**** WORKING DATA ****

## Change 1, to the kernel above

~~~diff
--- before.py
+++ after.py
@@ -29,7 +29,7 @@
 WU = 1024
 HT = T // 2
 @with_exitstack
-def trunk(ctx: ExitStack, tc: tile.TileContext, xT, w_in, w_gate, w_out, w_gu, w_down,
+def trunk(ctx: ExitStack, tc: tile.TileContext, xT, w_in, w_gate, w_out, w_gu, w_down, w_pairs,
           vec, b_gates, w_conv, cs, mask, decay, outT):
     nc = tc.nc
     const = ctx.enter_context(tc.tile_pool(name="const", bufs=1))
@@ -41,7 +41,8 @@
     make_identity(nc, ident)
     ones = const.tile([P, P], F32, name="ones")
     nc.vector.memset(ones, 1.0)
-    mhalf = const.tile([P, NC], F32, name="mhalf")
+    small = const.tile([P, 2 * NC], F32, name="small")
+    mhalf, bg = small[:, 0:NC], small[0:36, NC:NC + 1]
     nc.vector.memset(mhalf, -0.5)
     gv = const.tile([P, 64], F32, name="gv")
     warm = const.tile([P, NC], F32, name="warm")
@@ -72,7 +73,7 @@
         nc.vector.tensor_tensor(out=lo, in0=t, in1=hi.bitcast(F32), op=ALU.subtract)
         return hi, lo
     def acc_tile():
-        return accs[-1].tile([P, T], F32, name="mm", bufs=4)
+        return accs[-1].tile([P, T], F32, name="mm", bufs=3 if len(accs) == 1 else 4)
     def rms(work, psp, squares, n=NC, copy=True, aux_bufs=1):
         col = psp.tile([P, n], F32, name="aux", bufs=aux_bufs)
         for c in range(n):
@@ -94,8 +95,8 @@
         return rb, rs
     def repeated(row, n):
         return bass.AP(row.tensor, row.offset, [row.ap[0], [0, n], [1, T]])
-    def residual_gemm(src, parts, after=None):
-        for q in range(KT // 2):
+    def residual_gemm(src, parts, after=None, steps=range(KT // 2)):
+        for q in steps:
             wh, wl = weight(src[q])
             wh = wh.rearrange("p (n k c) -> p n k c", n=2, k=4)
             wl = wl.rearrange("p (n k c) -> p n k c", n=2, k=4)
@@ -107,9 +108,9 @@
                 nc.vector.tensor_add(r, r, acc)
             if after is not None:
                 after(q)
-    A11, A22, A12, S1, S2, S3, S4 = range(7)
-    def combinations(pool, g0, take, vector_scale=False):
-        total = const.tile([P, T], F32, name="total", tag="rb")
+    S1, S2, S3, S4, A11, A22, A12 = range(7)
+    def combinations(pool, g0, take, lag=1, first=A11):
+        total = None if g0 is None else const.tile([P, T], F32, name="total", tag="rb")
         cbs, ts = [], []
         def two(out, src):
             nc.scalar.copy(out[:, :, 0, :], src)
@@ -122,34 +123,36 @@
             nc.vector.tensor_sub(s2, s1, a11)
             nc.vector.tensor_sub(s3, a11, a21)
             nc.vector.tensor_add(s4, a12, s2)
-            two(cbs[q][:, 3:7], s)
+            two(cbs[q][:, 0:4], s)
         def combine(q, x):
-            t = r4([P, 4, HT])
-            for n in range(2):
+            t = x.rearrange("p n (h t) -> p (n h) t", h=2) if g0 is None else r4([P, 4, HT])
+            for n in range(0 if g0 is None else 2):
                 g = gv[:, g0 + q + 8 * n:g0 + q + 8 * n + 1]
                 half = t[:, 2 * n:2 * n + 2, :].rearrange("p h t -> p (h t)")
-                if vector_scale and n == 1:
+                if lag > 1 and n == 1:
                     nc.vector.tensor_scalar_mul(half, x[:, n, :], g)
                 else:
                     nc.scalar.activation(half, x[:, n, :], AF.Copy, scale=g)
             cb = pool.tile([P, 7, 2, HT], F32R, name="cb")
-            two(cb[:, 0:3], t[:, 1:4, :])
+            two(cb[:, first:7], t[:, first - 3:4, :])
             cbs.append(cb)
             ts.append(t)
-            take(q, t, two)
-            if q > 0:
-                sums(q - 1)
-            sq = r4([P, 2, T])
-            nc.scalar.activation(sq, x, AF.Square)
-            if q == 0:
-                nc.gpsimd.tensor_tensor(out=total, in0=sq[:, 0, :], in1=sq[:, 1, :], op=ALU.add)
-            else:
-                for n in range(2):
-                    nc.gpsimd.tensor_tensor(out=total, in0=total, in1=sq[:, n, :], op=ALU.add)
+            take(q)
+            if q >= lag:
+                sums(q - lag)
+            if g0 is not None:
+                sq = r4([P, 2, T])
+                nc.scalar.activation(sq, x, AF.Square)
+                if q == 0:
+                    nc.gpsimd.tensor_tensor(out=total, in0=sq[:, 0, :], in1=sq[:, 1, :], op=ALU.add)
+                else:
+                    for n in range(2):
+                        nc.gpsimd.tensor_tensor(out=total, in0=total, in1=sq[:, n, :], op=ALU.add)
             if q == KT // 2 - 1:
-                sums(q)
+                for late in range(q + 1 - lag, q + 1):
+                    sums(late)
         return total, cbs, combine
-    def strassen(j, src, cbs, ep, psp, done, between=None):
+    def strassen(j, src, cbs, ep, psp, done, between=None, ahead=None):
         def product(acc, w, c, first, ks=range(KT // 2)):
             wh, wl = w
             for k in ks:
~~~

****

Every record must be transcribed exactly, with no line skipped.

## Change 1, to the kernel above

~~~diff
--- before.py
+++ after.py
@@ -29,7 +29,7 @@
 WU = 1024
 HT = T // 2
 @with_exitstack
-def trunk(ctx: ExitStack, tc: tile.TileContext, xT, w_in, w_gate, w_out, w_gu, w_down,
+def trunk(ctx: ExitStack, tc: tile.TileContext, xT, w_in, w_gate, w_out, w_gu, w_down, w_pairs,
           vec, b_gates, w_conv, cs, mask, decay, outT):
     nc = tc.nc
     const = ctx.enter_context(tc.tile_pool(name="const", bufs=1))
@@ -41,7 +41,8 @@
     make_identity(nc, ident)
     ones = const.tile([P, P], F32, name="ones")
     nc.vector.memset(ones, 1.0)
-    mhalf = const.tile([P, NC], F32, name="mhalf")
+    small = const.tile([P, 2 * NC], F32, name="small")
+    mhalf, bg = small[:, 0:NC], small[0:36, NC:NC + 1]
     nc.vector.memset(mhalf, -0.5)
     gv = const.tile([P, 64], F32, name="gv")
     warm = const.tile([P, NC], F32, name="warm")
@@ -72,7 +73,7 @@
         nc.vector.tensor_tensor(out=lo, in0=t, in1=hi.bitcast(F32), op=ALU.subtract)
         return hi, lo
     def acc_tile():
-        return accs[-1].tile([P, T], F32, name="mm", bufs=4)
+        return accs[-1].tile([P, T], F32, name="mm", bufs=3 if len(accs) == 1 else 4)
     def rms(work, psp, squares, n=NC, copy=True, aux_bufs=1):
         col = psp.tile([P, n], F32, name="aux", bufs=aux_bufs)
         for c in range(n):
@@ -94,8 +95,8 @@
         return rb, rs
     def repeated(row, n):
         return bass.AP(row.tensor, row.offset, [row.ap[0], [0, n], [1, T]])
-    def residual_gemm(src, parts, after=None):
-        for q in range(KT // 2):
+    def residual_gemm(src, parts, after=None, steps=range(KT // 2)):
+        for q in steps:
             wh, wl = weight(src[q])
             wh = wh.rearrange("p (n k c) -> p n k c", n=2, k=4)
             wl = wl.rearrange("p (n k c) -> p n k c", n=2, k=4)
@@ -107,9 +108,9 @@
                 nc.vector.tensor_add(r, r, acc)
             if after is not None:
                 after(q)
-    A11, A22, A12, S1, S2, S3, S4 = range(7)
-    def combinations(pool, g0, take, vector_scale=False):
-        total = const.tile([P, T], F32, name="total", tag="rb")
+    S1, S2, S3, S4, A11, A22, A12 = range(7)
+    def combinations(pool, g0, take, lag=1, first=A11):
+        total = None if g0 is None else const.tile([P, T], F32, name="total", tag="rb")
         cbs, ts = [], []
         def two(out, src):
             nc.scalar.copy(out[:, :, 0, :], src)
@@ -122,34 +123,36 @@
             nc.vector.tensor_sub(s2, s1, a11)
             nc.vector.tensor_sub(s3, a11, a21)
             nc.vector.tensor_add(s4, a12, s2)
-            two(cbs[q][:, 3:7], s)
+            two(cbs[q][:, 0:4], s)
         def combine(q, x):
-            t = r4([P, 4, HT])
-            for n in range(2):
+            t = x.rearrange("p n (h t) -> p (n h) t", h=2) if g0 is None else r4([P, 4, HT])
+            for n in range(0 if g0 is None else 2):
                 g = gv[:, g0 + q + 8 * n:g0 + q + 8 * n + 1]
                 half = t[:, 2 * n:2 * n + 2, :].rearrange("p h t -> p (h t)")
-                if vector_scale and n == 1:
+                if lag > 1 and n == 1:
                     nc.vector.tensor_scalar_mul(half, x[:, n, :], g)
                 else:
                     nc.scalar.activation(half, x[:, n, :], AF.Copy, scale=g)
             cb = pool.tile([P, 7, 2, HT], F32R, name="cb")
-            two(cb[:, 0:3], t[:, 1:4, :])
+            two(cb[:, first:7], t[:, first - 3:4, :])
             cbs.append(cb)
             ts.append(t)
-            take(q, t, two)
-            if q > 0:
-                sums(q - 1)
-            sq = r4([P, 2, T])
-            nc.scalar.activation(sq, x, AF.Square)
-            if q == 0:
-                nc.gpsimd.tensor_tensor(out=total, in0=sq[:, 0, :], in1=sq[:, 1, :], op=ALU.add)
-            else:
-                for n in range(2):
-                    nc.gpsimd.tensor_tensor(out=total, in0=total, in1=sq[:, n, :], op=ALU.add)
+            take(q)
+            if q >= lag:
+                sums(q - lag)
+            if g0 is not None:
+                sq = r4([P, 2, T])
+                nc.scalar.activation(sq, x, AF.Square)
+                if q == 0:
+                    nc.gpsimd.tensor_tensor(out=total, in0=sq[:, 0, :], in1=sq[:, 1, :], op=ALU.add)
+                else:
+                    for n in range(2):
+                        nc.gpsimd.tensor_tensor(out=total, in0=total, in1=sq[:, n, :], op=ALU.add)
             if q == KT // 2 - 1:
-                sums(q)
+                for late in range(q + 1 - lag, q + 1):
+                    sums(late)
         return total, cbs, combine
-    def strassen(j, src, cbs, ep, psp, done, between=None):
+    def strassen(j, src, cbs, ep, psp, done, between=None, ahead=None):
         def product(acc, w, c, first, ks=range(KT // 2)):
             wh, wl = w
             for k in ks:
~~~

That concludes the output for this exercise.